Please reproduce each line of the data below exactly as shown.

Items from a data source
━━━━━━━━━━

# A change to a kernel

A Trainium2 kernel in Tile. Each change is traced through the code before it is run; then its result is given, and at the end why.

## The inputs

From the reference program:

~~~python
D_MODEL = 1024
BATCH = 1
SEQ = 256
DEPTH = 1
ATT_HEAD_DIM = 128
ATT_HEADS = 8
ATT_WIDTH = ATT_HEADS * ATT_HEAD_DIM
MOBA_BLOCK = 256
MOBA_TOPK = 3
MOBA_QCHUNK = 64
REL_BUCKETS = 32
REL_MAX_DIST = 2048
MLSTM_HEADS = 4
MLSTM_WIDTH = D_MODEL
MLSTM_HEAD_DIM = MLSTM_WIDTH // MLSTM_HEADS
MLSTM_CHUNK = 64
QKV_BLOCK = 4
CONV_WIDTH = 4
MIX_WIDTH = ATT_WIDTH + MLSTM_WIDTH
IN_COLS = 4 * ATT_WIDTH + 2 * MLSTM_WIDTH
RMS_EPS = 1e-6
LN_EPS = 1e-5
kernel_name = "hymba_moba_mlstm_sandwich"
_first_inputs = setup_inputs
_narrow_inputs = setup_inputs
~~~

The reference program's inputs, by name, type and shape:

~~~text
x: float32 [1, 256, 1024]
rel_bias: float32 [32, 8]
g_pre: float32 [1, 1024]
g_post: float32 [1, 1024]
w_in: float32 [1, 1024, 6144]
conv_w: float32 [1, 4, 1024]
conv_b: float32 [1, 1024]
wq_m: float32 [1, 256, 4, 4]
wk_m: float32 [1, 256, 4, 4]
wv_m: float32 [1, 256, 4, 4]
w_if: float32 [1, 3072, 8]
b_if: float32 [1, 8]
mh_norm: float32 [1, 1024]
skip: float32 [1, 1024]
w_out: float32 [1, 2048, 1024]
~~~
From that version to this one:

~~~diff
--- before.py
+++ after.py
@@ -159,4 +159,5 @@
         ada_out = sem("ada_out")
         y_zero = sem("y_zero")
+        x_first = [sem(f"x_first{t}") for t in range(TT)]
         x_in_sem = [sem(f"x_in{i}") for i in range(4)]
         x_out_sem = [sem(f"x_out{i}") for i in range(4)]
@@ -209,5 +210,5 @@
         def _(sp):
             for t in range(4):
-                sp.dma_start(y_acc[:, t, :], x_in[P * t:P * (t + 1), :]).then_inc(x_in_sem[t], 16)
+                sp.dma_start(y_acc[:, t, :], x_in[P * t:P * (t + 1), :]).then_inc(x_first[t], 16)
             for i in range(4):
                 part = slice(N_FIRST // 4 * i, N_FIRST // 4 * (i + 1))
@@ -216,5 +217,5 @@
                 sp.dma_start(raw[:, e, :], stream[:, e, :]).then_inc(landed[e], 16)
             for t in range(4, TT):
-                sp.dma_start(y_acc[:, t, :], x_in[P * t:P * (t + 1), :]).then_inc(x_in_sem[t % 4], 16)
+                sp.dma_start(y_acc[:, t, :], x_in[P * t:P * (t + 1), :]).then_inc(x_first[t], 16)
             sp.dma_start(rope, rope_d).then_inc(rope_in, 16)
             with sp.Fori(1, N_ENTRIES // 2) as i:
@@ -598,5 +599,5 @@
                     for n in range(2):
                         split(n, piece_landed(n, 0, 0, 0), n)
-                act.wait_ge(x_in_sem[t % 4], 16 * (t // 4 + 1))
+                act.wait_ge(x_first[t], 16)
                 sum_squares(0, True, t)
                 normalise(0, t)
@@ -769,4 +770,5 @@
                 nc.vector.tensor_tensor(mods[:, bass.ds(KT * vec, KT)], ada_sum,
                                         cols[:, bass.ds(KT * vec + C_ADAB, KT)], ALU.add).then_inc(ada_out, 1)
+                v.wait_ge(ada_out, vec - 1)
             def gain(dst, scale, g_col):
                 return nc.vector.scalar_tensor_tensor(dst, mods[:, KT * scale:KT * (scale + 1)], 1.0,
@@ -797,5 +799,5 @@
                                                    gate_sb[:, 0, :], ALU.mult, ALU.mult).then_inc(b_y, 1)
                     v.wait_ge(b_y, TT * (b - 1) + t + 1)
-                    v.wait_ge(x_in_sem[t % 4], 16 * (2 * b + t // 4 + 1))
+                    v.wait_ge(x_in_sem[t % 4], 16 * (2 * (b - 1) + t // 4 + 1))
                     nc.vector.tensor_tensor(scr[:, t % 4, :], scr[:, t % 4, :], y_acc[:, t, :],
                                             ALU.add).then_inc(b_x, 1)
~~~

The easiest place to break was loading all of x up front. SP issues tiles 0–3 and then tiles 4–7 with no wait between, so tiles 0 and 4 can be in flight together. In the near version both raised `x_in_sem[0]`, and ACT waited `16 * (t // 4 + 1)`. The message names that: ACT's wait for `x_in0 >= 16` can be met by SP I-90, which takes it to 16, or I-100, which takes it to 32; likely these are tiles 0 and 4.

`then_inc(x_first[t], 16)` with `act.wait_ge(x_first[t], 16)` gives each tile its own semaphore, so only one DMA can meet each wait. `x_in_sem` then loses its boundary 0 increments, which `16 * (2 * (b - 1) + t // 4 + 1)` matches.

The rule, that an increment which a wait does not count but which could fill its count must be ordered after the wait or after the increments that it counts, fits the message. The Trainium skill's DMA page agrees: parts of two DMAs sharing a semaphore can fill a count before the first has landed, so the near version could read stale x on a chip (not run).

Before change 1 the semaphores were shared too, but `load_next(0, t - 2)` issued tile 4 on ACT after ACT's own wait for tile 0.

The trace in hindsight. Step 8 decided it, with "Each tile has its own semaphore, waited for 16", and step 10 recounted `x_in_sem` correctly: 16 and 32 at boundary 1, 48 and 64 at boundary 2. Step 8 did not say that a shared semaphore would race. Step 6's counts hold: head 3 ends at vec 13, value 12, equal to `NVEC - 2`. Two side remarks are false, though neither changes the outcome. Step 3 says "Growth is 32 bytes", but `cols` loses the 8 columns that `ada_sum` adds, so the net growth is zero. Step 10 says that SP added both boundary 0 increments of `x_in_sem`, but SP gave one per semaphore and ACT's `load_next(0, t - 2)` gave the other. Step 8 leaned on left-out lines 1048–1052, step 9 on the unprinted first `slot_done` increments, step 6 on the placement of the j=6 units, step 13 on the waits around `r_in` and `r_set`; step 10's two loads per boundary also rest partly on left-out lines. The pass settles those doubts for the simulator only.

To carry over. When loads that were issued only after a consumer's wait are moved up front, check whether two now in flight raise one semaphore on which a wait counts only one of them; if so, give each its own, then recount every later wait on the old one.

━━━━━━━━━━

Exercise solution:
# A change to a kernel

A Trainium2 kernel in Tile. Each change is traced through the code before it is run; then its result is given, and at the end why.

## The inputs

From the reference program:

~~~python
D_MODEL = 1024
BATCH = 1
SEQ = 256
DEPTH = 1
ATT_HEAD_DIM = 128
ATT_HEADS = 8
ATT_WIDTH = ATT_HEADS * ATT_HEAD_DIM
MOBA_BLOCK = 256
MOBA_TOPK = 3
MOBA_QCHUNK = 64
REL_BUCKETS = 32
REL_MAX_DIST = 2048
MLSTM_HEADS = 4
MLSTM_WIDTH = D_MODEL
MLSTM_HEAD_DIM = MLSTM_WIDTH // MLSTM_HEADS
MLSTM_CHUNK = 64
QKV_BLOCK = 4
CONV_WIDTH = 4
MIX_WIDTH = ATT_WIDTH + MLSTM_WIDTH
IN_COLS = 4 * ATT_WIDTH + 2 * MLSTM_WIDTH
RMS_EPS = 1e-6
LN_EPS = 1e-5
kernel_name = "hymba_moba_mlstm_sandwich"
_first_inputs = setup_inputs
_narrow_inputs = setup_inputs
~~~

The reference program's inputs, by name, type and shape:

~~~text
x: float32 [1, 256, 1024]
rel_bias: float32 [32, 8]
g_pre: float32 [1, 1024]
g_post: float32 [1, 1024]
w_in: float32 [1, 1024, 6144]
conv_w: float32 [1, 4, 1024]
conv_b: float32 [1, 1024]
wq_m: float32 [1, 256, 4, 4]
wk_m: float32 [1, 256, 4, 4]
wv_m: float32 [1, 256, 4, 4]
w_if: float32 [1, 3072, 8]
b_if: float32 [1, 8]
mh_norm: float32 [1, 1024]
skip: float32 [1, 1024]
w_out: float32 [1, 2048, 1024]
~~~
From that version to this one:

~~~diff
--- before.py
+++ after.py
@@ -159,4 +159,5 @@
         ada_out = sem("ada_out")
         y_zero = sem("y_zero")
+        x_first = [sem(f"x_first{t}") for t in range(TT)]
         x_in_sem = [sem(f"x_in{i}") for i in range(4)]
         x_out_sem = [sem(f"x_out{i}") for i in range(4)]
@@ -209,5 +210,5 @@
         def _(sp):
             for t in range(4):
-                sp.dma_start(y_acc[:, t, :], x_in[P * t:P * (t + 1), :]).then_inc(x_in_sem[t], 16)
+                sp.dma_start(y_acc[:, t, :], x_in[P * t:P * (t + 1), :]).then_inc(x_first[t], 16)
             for i in range(4):
                 part = slice(N_FIRST // 4 * i, N_FIRST // 4 * (i + 1))
@@ -216,5 +217,5 @@
                 sp.dma_start(raw[:, e, :], stream[:, e, :]).then_inc(landed[e], 16)
             for t in range(4, TT):
-                sp.dma_start(y_acc[:, t, :], x_in[P * t:P * (t + 1), :]).then_inc(x_in_sem[t % 4], 16)
+                sp.dma_start(y_acc[:, t, :], x_in[P * t:P * (t + 1), :]).then_inc(x_first[t], 16)
             sp.dma_start(rope, rope_d).then_inc(rope_in, 16)
             with sp.Fori(1, N_ENTRIES // 2) as i:
@@ -598,5 +599,5 @@
                     for n in range(2):
                         split(n, piece_landed(n, 0, 0, 0), n)
-                act.wait_ge(x_in_sem[t % 4], 16 * (t // 4 + 1))
+                act.wait_ge(x_first[t], 16)
                 sum_squares(0, True, t)
                 normalise(0, t)
@@ -769,4 +770,5 @@
                 nc.vector.tensor_tensor(mods[:, bass.ds(KT * vec, KT)], ada_sum,
                                         cols[:, bass.ds(KT * vec + C_ADAB, KT)], ALU.add).then_inc(ada_out, 1)
+                v.wait_ge(ada_out, vec - 1)
             def gain(dst, scale, g_col):
                 return nc.vector.scalar_tensor_tensor(dst, mods[:, KT * scale:KT * (scale + 1)], 1.0,
@@ -797,5 +799,5 @@
                                                    gate_sb[:, 0, :], ALU.mult, ALU.mult).then_inc(b_y, 1)
                     v.wait_ge(b_y, TT * (b - 1) + t + 1)
-                    v.wait_ge(x_in_sem[t % 4], 16 * (2 * b + t // 4 + 1))
+                    v.wait_ge(x_in_sem[t % 4], 16 * (2 * (b - 1) + t // 4 + 1))
                     nc.vector.tensor_tensor(scr[:, t % 4, :], scr[:, t % 4, :], y_acc[:, t, :],
                                             ALU.add).then_inc(b_x, 1)
~~~

The easiest place to break was loading all of x up front. SP issues tiles 0–3 and then tiles 4–7 with no wait between, so tiles 0 and 4 can be in flight together. In the near version both raised `x_in_sem[0]`, and ACT waited `16 * (t // 4 + 1)`. The message names that: ACT's wait for `x_in0 >= 16` can be met by SP I-90, which takes it to 16, or I-100, which takes it to 32; likely these are tiles 0 and 4.

`then_inc(x_first[t], 16)` with `act.wait_ge(x_first[t], 16)` gives each tile its own semaphore, so only one DMA can meet each wait. `x_in_sem` then loses its boundary 0 increments, which `16 * (2 * (b - 1) + t // 4 + 1)` matches.

The rule, that an increment which a wait does not count but which could fill its count must be ordered after the wait or after the increments that it counts, fits the message. The Trainium skill's DMA page agrees: parts of two DMAs sharing a semaphore can fill a count before the first has landed, so the near version could read stale x on a chip (not run).

Before change 1 the semaphores were shared too, but `load_next(0, t - 2)` issued tile 4 on ACT after ACT's own wait for tile 0.

The trace in hindsight. Step 8 decided it, with "Each tile has its own semaphore, waited for 16", and step 10 recounted `x_in_sem` correctly: 16 and 32 at boundary 1, 48 and 64 at boundary 2. Step 8 did not say that a shared semaphore would race. Step 6's counts hold: head 3 ends at vec 13, value 12, equal to `NVEC - 2`. Two side remarks are false, though neither changes the outcome. Step 3 says "Growth is 32 bytes", but `cols` loses the 8 columns that `ada_sum` adds, so the net growth is zero. Step 10 says that SP added both boundary 0 increments of `x_in_sem`, but SP gave one per semaphore and ACT's `load_next(0, t - 2)` gave the other. Step 8 leaned on left-out lines 1048–1052, step 9 on the unprinted first `slot_done` increments, step 6 on the placement of the j=6 units, step 13 on the waits around `r_in` and `r_set`; step 10's two loads per boundary also rest partly on left-out lines. The pass settles those doubts for the simulator only.

To carry over. When loads that were issued only after a consumer's wait are moved up front, check whether two now in flight raise one semaphore on which a wait counts only one of them; if so, give each its own, then recount every later wait on the old one.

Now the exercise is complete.